### What this task involves
Set the entries below down again, please. Match them exactly.

[[ Study material open ]]

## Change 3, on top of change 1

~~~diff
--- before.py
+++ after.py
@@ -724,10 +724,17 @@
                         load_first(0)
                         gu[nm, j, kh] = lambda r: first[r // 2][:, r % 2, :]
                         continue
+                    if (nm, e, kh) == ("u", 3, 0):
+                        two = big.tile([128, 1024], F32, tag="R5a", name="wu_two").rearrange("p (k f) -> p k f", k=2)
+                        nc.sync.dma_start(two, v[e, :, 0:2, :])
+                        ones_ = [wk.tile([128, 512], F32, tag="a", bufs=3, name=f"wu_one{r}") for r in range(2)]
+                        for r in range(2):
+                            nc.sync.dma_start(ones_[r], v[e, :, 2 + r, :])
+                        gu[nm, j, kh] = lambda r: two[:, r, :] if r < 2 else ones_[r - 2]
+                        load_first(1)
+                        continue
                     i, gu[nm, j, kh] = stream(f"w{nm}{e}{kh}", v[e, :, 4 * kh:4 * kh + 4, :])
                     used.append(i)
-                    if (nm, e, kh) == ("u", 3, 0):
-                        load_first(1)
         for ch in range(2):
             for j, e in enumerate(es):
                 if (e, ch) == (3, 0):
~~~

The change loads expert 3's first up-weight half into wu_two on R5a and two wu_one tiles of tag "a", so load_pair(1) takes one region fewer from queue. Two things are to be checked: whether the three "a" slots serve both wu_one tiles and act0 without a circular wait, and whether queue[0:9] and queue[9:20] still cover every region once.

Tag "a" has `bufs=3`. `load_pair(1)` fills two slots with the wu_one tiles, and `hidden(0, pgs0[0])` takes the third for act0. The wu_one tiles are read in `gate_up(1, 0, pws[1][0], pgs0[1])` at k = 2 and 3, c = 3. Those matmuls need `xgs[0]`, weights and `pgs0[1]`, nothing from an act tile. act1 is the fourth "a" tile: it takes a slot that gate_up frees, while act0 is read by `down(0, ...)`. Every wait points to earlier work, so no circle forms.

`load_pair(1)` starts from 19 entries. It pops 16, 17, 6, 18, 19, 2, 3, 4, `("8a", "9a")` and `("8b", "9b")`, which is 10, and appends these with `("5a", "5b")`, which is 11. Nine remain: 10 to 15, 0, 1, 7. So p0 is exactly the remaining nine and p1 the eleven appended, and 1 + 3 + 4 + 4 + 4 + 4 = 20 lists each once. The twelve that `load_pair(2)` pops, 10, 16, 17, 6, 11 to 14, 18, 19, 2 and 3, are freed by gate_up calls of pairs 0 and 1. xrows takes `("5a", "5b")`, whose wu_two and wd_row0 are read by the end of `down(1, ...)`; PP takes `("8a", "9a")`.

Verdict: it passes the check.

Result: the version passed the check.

[[ Study material closed ]]

### Completed task
## Change 3, on top of change 1

~~~diff
--- before.py
+++ after.py
@@ -724,10 +724,17 @@
                         load_first(0)
                         gu[nm, j, kh] = lambda r: first[r // 2][:, r % 2, :]
                         continue
+                    if (nm, e, kh) == ("u", 3, 0):
+                        two = big.tile([128, 1024], F32, tag="R5a", name="wu_two").rearrange("p (k f) -> p k f", k=2)
+                        nc.sync.dma_start(two, v[e, :, 0:2, :])
+                        ones_ = [wk.tile([128, 512], F32, tag="a", bufs=3, name=f"wu_one{r}") for r in range(2)]
+                        for r in range(2):
+                            nc.sync.dma_start(ones_[r], v[e, :, 2 + r, :])
+                        gu[nm, j, kh] = lambda r: two[:, r, :] if r < 2 else ones_[r - 2]
+                        load_first(1)
+                        continue
                     i, gu[nm, j, kh] = stream(f"w{nm}{e}{kh}", v[e, :, 4 * kh:4 * kh + 4, :])
                     used.append(i)
-                    if (nm, e, kh) == ("u", 3, 0):
-                        load_first(1)
         for ch in range(2):
             for j, e in enumerate(es):
                 if (e, ch) == (3, 0):
~~~

The change loads expert 3's first up-weight half into wu_two on R5a and two wu_one tiles of tag "a", so load_pair(1) takes one region fewer from queue. Two things are to be checked: whether the three "a" slots serve both wu_one tiles and act0 without a circular wait, and whether queue[0:9] and queue[9:20] still cover every region once.

Tag "a" has `bufs=3`. `load_pair(1)` fills two slots with the wu_one tiles, and `hidden(0, pgs0[0])` takes the third for act0. The wu_one tiles are read in `gate_up(1, 0, pws[1][0], pgs0[1])` at k = 2 and 3, c = 3. Those matmuls need `xgs[0]`, weights and `pgs0[1]`, nothing from an act tile. act1 is the fourth "a" tile: it takes a slot that gate_up frees, while act0 is read by `down(0, ...)`. Every wait points to earlier work, so no circle forms.

`load_pair(1)` starts from 19 entries. It pops 16, 17, 6, 18, 19, 2, 3, 4, `("8a", "9a")` and `("8b", "9b")`, which is 10, and appends these with `("5a", "5b")`, which is 11. Nine remain: 10 to 15, 0, 1, 7. So p0 is exactly the remaining nine and p1 the eleven appended, and 1 + 3 + 4 + 4 + 4 + 4 = 20 lists each once. The twelve that `load_pair(2)` pops, 10, 16, 17, 6, 11 to 14, 18, 19, 2 and 3, are freed by gate_up calls of pairs 0 and 1. xrows takes `("5a", "5b")`, whose wu_two and wd_row0 are read by the end of `down(1, ...)`; PP takes `("8a", "9a")`.

Verdict: it passes the check.

Result: the version passed the check.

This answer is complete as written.